Exercise objective
Reproduce, please, only the lines from the first line below to the line containing "### What was edited?", inclusive.

Data records
= Beginning of Section =

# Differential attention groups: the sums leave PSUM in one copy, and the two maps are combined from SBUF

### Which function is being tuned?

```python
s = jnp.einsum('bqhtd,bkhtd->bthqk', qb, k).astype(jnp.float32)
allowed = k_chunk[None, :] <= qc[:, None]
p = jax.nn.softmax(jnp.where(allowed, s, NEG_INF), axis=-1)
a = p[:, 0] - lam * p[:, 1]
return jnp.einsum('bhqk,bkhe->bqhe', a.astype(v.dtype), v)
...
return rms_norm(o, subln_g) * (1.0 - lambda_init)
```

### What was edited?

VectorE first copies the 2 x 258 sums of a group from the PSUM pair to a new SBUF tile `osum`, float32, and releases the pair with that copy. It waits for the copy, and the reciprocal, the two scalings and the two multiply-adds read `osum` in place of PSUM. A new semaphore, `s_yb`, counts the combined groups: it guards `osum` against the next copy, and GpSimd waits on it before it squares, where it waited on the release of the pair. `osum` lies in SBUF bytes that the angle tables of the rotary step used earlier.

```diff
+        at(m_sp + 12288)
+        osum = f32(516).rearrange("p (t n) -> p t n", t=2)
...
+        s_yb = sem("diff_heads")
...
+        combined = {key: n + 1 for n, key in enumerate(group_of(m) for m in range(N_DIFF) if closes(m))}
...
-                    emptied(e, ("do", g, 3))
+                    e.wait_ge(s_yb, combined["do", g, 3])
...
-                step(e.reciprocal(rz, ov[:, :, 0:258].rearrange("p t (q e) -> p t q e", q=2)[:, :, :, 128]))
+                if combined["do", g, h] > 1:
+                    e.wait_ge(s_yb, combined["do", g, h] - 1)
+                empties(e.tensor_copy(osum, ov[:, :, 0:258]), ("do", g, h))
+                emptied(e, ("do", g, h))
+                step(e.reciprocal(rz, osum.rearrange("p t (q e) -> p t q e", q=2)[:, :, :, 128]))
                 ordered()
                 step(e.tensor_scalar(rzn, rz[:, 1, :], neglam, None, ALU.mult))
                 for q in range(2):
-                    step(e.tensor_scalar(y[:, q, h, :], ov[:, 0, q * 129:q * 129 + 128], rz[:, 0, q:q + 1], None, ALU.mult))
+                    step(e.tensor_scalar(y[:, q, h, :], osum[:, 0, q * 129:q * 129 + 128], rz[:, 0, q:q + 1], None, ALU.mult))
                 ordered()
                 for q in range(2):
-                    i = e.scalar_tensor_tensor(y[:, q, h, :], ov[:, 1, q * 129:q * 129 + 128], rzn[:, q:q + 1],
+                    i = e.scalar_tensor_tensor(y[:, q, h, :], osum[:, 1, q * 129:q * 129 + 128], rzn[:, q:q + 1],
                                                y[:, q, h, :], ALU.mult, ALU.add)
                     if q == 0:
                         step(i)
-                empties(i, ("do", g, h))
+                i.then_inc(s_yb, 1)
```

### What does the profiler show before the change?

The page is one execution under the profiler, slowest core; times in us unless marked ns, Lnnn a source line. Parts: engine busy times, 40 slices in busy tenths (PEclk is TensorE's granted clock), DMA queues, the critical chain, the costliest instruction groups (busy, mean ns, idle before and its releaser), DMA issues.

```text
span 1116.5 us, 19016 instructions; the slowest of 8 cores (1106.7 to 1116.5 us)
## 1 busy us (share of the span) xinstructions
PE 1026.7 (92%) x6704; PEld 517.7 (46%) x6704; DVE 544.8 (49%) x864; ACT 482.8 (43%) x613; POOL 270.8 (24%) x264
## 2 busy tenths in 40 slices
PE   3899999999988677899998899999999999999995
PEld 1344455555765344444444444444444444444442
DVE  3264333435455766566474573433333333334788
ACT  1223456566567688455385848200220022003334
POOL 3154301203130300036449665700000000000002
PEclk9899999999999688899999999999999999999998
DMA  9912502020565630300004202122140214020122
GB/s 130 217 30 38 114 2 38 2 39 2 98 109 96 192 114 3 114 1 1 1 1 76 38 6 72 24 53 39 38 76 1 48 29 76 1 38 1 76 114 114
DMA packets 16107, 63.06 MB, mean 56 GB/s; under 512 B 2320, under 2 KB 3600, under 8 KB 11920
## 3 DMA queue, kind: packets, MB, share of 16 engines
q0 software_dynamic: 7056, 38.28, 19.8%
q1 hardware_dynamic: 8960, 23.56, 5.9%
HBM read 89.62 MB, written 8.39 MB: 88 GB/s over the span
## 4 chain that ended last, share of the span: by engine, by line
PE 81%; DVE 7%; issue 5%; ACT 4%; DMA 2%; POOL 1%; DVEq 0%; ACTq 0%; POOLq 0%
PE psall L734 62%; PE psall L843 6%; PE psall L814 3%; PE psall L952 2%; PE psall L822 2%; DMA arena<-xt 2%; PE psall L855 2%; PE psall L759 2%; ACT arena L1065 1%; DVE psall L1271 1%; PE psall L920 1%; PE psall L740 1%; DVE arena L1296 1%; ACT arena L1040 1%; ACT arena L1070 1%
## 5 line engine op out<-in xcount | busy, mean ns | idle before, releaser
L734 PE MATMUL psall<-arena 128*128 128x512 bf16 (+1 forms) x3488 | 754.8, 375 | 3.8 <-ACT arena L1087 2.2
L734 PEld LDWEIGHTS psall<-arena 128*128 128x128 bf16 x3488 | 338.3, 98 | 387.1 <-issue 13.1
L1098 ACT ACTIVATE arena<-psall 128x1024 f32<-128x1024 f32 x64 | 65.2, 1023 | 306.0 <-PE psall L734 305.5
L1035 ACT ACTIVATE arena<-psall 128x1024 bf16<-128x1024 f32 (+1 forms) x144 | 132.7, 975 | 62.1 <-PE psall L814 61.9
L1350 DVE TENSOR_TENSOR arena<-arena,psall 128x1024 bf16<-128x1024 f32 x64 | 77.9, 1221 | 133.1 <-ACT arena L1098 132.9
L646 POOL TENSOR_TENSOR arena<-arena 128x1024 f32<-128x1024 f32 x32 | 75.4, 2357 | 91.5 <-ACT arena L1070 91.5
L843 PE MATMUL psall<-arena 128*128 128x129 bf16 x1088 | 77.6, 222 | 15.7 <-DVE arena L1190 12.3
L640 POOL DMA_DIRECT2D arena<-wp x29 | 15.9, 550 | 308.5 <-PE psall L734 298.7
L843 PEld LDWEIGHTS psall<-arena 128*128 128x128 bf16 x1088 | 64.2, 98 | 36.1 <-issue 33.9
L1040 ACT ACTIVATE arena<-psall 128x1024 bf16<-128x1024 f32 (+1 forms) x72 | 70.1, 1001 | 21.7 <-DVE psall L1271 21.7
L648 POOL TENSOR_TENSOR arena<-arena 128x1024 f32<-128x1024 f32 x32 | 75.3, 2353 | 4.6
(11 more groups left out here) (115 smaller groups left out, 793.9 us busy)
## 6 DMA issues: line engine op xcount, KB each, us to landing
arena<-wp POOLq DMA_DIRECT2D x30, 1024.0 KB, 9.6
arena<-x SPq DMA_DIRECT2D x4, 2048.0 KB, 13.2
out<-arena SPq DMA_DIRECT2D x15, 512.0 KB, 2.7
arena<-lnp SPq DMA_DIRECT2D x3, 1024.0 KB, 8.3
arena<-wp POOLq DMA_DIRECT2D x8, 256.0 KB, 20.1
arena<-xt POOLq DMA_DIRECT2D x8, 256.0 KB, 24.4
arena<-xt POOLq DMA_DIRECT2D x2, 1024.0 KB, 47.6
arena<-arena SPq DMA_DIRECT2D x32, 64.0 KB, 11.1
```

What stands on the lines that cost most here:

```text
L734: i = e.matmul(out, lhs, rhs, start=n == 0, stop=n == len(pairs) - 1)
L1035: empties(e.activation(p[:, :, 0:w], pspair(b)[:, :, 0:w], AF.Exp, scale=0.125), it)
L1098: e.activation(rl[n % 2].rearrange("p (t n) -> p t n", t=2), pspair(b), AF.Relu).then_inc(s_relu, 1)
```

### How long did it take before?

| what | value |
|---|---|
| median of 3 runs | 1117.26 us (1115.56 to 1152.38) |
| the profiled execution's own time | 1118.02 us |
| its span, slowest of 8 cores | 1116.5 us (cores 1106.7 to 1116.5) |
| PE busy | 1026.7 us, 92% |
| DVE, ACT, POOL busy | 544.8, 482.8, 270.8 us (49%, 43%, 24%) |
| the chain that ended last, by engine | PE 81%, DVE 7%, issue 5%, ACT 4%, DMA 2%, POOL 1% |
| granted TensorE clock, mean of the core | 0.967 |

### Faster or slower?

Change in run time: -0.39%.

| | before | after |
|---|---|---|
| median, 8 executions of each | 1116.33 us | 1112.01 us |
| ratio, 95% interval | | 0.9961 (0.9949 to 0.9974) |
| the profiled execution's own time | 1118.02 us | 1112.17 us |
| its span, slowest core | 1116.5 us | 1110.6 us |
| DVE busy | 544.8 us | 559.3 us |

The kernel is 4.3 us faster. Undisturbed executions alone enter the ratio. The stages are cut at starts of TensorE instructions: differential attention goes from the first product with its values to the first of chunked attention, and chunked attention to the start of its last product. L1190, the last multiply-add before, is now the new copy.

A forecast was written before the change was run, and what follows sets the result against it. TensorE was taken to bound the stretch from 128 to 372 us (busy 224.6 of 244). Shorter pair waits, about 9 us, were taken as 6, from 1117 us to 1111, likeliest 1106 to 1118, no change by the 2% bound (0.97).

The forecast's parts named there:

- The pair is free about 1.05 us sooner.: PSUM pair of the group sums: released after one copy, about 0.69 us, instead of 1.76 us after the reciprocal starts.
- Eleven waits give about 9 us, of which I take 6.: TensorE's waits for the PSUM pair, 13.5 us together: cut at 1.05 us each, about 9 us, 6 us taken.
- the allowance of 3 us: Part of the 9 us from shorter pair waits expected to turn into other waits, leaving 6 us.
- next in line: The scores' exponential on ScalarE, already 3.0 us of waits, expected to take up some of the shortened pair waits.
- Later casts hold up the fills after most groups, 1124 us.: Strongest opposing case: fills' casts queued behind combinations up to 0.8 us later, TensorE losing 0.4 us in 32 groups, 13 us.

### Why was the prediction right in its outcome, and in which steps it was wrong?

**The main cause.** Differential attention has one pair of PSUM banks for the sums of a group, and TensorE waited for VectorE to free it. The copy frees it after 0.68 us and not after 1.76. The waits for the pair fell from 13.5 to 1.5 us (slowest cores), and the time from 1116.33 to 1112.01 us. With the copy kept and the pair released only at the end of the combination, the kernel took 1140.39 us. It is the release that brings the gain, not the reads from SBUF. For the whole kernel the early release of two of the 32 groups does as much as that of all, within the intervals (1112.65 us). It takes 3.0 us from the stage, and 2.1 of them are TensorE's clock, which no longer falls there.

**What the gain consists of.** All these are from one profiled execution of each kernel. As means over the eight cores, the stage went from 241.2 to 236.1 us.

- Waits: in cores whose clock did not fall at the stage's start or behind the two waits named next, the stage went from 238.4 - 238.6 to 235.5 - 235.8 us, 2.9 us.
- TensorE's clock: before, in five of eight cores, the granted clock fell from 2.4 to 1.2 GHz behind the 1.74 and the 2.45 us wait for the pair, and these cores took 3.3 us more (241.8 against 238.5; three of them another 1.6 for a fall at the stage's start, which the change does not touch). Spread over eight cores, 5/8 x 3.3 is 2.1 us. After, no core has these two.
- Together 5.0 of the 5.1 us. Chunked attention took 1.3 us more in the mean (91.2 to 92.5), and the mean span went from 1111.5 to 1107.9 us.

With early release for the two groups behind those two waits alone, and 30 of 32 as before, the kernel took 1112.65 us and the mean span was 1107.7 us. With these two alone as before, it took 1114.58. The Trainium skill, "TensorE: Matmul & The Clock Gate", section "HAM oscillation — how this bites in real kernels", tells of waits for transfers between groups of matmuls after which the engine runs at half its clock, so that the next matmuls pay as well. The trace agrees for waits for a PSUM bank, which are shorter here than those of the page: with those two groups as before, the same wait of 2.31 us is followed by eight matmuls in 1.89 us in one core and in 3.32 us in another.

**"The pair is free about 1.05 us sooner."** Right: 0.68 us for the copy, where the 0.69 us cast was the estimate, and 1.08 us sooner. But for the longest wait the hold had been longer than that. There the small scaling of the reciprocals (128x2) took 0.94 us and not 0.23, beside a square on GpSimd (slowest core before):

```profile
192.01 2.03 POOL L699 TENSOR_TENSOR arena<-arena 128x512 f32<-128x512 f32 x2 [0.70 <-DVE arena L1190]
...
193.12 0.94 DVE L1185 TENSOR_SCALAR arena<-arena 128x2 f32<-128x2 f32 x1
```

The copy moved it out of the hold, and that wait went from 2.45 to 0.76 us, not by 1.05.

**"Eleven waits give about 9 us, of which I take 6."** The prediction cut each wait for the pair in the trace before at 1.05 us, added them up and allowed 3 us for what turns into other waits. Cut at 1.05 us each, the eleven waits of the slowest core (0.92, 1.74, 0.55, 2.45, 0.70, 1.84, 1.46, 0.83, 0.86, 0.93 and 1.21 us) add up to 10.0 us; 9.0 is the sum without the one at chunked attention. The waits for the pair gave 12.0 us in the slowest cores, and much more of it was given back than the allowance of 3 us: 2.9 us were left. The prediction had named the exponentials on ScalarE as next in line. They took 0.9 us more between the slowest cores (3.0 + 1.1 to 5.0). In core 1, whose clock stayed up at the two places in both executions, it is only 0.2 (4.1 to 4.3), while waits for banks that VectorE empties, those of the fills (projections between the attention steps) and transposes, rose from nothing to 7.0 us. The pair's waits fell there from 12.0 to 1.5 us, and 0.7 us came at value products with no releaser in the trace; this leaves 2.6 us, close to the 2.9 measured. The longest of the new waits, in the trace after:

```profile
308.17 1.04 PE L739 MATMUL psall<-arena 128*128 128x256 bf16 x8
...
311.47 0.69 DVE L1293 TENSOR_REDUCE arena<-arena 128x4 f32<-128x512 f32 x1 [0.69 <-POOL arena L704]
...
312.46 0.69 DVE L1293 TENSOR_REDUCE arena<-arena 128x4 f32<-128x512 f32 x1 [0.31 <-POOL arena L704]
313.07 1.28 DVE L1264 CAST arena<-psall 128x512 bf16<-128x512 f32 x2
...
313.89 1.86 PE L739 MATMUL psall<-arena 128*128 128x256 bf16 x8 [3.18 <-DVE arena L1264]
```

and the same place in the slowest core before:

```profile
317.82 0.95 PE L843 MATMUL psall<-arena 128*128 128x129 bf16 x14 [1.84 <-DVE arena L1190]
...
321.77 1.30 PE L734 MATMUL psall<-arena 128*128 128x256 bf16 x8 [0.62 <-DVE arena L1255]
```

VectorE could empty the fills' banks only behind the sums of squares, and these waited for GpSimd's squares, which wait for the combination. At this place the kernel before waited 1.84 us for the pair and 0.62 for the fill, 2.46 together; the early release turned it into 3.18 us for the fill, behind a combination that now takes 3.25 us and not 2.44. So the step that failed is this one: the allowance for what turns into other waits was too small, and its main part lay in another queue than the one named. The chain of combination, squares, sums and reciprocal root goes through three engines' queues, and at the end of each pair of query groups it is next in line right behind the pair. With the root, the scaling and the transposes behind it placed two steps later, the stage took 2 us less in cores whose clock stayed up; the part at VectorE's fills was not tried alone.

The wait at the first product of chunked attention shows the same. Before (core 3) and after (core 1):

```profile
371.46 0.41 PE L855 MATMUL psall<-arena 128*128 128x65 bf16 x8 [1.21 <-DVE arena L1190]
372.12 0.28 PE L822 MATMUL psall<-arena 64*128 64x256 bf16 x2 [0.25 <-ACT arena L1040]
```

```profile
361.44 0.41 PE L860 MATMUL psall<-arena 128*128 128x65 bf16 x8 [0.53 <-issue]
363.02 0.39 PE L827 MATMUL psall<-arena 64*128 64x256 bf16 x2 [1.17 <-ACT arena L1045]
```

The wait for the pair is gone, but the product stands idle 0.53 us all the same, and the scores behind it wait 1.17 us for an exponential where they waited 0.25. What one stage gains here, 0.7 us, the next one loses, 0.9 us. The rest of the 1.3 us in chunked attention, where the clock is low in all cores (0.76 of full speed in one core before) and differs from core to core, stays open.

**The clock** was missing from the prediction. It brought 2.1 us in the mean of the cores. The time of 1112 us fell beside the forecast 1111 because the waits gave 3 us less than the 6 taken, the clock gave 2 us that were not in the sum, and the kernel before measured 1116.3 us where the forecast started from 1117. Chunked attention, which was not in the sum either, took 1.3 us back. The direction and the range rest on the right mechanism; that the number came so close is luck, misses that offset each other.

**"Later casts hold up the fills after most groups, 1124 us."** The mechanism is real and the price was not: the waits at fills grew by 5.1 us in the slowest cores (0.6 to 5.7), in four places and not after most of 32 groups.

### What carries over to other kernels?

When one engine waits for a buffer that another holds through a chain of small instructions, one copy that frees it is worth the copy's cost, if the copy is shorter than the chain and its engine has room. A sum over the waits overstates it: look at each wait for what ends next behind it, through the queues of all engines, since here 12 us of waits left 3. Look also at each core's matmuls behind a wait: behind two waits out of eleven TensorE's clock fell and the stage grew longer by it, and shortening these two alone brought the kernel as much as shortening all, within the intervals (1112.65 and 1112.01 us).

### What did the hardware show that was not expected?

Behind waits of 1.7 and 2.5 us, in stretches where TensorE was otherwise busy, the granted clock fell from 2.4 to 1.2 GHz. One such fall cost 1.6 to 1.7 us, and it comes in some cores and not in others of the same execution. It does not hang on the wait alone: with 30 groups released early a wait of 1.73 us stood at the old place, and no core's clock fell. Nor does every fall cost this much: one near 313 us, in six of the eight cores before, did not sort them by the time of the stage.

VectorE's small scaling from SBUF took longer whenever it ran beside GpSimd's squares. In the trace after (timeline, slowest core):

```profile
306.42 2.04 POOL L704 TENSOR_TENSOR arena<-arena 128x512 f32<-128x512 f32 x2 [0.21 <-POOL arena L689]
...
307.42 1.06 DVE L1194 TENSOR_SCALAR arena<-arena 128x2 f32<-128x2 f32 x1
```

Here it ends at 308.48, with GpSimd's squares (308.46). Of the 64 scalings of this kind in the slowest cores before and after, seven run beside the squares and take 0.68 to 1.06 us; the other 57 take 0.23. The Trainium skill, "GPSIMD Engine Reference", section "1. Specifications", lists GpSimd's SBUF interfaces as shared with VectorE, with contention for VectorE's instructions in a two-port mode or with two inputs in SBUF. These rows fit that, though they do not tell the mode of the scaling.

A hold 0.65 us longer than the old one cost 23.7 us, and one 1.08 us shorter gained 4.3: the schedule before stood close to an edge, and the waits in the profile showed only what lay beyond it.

= End of Section =

Task output
# Differential attention groups: the sums leave PSUM in one copy, and the two maps are combined from SBUF

### Which function is being tuned?

```python
s = jnp.einsum('bqhtd,bkhtd->bthqk', qb, k).astype(jnp.float32)
allowed = k_chunk[None, :] <= qc[:, None]
p = jax.nn.softmax(jnp.where(allowed, s, NEG_INF), axis=-1)
a = p[:, 0] - lam * p[:, 1]
return jnp.einsum('bhqk,bkhe->bqhe', a.astype(v.dtype), v)
...
return rms_norm(o, subln_g) * (1.0 - lambda_init)
```

### What was edited?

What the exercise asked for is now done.